### Data shown
+===+

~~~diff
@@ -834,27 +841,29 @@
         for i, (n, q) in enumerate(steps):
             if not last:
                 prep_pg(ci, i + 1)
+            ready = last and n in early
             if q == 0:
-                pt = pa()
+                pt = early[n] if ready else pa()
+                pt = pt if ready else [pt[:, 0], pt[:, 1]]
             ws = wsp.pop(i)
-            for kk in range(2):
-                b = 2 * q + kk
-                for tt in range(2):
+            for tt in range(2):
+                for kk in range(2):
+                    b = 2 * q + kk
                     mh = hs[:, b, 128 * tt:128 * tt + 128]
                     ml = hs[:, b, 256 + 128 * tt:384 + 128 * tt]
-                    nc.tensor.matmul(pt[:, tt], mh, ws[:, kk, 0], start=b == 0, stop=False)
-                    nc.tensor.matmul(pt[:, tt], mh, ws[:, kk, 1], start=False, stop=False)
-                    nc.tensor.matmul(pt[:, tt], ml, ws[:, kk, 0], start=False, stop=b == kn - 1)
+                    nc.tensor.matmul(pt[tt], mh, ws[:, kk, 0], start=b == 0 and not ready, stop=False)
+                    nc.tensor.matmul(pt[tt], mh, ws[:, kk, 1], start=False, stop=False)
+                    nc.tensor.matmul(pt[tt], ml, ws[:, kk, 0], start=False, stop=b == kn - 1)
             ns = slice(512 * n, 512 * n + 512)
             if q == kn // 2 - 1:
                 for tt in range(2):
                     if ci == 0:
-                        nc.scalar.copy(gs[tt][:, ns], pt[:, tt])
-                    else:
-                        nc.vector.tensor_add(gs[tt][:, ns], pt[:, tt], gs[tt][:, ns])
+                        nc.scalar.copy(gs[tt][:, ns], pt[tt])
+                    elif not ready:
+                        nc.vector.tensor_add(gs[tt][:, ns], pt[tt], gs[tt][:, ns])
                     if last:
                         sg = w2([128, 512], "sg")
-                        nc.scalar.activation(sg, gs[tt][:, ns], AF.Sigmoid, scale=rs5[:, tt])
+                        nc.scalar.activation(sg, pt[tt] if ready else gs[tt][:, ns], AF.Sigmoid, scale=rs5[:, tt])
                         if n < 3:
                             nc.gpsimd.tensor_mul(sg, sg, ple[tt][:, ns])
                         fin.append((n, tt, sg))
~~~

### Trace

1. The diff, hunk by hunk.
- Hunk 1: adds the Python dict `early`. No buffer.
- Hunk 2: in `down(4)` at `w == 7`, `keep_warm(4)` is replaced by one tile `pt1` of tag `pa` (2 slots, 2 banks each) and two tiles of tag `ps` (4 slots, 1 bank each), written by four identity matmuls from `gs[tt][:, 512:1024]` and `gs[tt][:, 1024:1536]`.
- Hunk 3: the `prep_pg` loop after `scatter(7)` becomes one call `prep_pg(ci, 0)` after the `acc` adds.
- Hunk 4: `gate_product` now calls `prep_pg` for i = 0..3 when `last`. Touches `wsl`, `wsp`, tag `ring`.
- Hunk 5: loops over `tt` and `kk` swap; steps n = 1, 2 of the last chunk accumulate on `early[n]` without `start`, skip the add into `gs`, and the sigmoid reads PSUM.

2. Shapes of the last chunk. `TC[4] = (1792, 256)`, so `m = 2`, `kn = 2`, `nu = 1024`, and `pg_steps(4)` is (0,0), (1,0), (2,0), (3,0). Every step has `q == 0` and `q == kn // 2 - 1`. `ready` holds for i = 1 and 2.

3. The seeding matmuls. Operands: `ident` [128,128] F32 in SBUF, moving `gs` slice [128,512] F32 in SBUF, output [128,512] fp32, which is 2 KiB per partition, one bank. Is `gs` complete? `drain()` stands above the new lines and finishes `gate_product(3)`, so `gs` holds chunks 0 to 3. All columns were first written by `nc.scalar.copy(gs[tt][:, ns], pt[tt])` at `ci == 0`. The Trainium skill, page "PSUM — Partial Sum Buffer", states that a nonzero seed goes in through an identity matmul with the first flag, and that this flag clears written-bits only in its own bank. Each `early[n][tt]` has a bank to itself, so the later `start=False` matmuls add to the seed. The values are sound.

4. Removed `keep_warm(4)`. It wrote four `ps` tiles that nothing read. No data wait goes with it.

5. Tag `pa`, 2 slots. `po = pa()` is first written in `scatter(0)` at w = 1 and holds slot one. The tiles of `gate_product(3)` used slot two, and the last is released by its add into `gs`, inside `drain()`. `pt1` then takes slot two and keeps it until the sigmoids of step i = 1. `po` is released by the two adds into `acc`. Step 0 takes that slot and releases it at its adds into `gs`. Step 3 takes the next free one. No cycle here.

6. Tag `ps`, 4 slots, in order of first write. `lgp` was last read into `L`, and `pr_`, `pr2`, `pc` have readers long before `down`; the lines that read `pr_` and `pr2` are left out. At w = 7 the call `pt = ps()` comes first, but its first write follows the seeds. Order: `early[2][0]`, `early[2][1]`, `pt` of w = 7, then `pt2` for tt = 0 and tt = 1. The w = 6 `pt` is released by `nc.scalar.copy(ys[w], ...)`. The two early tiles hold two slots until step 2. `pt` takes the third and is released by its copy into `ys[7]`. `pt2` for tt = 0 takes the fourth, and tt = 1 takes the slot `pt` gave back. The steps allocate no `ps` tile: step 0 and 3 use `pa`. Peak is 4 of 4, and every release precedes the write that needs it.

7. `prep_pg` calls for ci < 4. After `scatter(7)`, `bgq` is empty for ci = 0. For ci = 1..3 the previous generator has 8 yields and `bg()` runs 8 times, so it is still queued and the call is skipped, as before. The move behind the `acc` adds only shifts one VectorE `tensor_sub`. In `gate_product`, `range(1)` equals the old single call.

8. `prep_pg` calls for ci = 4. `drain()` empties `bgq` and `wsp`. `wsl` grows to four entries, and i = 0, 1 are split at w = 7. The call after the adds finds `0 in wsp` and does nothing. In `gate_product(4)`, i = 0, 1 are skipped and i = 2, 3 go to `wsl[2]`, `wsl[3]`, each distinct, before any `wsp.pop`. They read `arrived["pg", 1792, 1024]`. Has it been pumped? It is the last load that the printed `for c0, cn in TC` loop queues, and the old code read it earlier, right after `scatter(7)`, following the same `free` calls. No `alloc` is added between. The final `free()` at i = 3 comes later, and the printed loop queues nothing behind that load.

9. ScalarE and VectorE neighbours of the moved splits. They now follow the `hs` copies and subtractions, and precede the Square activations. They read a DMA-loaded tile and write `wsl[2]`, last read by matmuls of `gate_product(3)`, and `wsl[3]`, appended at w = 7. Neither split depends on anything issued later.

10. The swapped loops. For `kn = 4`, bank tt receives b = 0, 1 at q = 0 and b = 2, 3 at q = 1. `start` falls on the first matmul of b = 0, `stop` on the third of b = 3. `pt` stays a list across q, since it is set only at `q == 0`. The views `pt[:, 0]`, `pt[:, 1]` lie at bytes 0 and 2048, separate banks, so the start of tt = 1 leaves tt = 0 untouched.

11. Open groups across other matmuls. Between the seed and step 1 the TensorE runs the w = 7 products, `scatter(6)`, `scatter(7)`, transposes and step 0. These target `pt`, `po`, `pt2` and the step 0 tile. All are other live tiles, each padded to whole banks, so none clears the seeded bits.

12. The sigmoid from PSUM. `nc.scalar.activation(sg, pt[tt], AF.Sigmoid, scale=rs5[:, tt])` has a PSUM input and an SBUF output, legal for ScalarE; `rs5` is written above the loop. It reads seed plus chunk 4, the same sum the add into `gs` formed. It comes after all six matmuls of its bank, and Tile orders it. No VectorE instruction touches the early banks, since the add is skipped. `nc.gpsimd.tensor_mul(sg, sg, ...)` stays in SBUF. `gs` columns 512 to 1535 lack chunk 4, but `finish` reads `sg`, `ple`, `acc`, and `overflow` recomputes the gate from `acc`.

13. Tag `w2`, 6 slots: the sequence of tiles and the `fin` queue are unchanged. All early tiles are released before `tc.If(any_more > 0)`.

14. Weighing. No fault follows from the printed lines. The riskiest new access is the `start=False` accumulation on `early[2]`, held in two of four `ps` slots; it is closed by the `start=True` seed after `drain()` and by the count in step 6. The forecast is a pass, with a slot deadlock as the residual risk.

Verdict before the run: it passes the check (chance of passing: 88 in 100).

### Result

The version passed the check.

+===+

### Work instructions
Everything above from the line with "- Hunk 1: adds" to the line with "for i = 0..3", both included, must be repeated exactly, and nothing outside that range.

### Task output
- Hunk 1: adds the Python dict `early`. No buffer.
- Hunk 2: in `down(4)` at `w == 7`, `keep_warm(4)` is replaced by one tile `pt1` of tag `pa` (2 slots, 2 banks each) and two tiles of tag `ps` (4 slots, 1 bank each), written by four identity matmuls from `gs[tt][:, 512:1024]` and `gs[tt][:, 1024:1536]`.
- Hunk 3: the `prep_pg` loop after `scatter(7)` becomes one call `prep_pg(ci, 0)` after the `acc` adds.
- Hunk 4: `gate_product` now calls `prep_pg` for i = 0..3 when `last`. Touches `wsl`, `wsp`, tag `ring`.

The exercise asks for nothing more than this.